▶ **WHAT THE TASK REQUIRES**
What lines of the data hold the string "layer"? Copy them all.

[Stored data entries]
============
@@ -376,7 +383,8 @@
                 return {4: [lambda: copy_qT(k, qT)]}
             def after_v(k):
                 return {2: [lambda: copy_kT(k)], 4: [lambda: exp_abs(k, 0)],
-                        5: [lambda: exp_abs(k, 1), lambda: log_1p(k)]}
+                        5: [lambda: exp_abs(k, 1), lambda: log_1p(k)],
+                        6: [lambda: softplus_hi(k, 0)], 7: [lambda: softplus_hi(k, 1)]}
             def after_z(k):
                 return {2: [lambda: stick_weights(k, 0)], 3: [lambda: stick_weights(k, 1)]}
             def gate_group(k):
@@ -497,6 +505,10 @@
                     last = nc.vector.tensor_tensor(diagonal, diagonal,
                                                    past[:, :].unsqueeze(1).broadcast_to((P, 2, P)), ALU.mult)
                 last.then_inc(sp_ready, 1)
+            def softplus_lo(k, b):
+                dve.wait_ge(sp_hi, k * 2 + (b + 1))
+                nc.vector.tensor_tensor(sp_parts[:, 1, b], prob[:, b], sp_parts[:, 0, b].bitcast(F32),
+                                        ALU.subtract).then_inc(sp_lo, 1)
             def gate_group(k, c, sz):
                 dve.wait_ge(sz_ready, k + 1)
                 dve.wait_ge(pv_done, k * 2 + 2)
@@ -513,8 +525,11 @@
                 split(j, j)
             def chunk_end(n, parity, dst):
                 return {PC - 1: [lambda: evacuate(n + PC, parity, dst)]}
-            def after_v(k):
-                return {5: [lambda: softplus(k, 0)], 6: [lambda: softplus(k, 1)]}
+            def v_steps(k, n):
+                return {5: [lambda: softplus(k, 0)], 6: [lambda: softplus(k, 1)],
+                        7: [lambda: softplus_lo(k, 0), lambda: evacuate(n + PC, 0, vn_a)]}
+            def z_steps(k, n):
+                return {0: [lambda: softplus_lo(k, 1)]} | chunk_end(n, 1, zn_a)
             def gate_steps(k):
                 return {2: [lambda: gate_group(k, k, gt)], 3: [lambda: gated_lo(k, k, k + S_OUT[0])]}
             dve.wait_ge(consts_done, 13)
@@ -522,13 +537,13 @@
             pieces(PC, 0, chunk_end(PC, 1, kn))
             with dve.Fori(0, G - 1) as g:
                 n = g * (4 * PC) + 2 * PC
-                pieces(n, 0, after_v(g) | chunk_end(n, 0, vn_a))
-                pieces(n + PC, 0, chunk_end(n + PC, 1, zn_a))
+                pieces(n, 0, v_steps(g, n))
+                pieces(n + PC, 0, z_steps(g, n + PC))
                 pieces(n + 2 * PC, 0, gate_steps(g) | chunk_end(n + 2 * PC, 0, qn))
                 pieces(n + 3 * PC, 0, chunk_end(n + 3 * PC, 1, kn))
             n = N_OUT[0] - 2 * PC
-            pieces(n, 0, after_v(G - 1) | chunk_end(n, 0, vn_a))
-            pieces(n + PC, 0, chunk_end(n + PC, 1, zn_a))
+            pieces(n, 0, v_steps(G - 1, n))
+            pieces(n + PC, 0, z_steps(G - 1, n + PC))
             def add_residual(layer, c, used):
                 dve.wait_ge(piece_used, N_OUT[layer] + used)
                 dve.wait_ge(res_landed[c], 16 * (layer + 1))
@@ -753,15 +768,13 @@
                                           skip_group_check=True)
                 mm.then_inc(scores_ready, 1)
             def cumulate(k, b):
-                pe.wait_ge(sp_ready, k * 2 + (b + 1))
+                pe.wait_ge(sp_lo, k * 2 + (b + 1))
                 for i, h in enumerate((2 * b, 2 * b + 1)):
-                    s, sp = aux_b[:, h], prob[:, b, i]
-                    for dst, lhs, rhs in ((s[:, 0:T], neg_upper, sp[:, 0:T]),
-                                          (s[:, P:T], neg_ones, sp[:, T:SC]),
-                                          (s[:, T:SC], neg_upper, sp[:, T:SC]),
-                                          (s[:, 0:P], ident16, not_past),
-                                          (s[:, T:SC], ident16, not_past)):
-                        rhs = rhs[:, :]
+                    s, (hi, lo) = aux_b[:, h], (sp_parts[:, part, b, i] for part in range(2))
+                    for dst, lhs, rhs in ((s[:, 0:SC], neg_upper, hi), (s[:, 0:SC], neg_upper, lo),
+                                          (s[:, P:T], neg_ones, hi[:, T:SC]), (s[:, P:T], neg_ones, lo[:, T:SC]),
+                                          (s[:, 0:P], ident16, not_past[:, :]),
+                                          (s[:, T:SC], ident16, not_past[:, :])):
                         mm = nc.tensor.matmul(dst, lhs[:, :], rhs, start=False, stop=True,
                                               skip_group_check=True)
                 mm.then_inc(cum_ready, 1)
============
▶ **OUTPUT**
             def add_residual(layer, c, used):
                 dve.wait_ge(piece_used, N_OUT[layer] + used)
                 dve.wait_ge(res_landed[c], 16 * (layer + 1))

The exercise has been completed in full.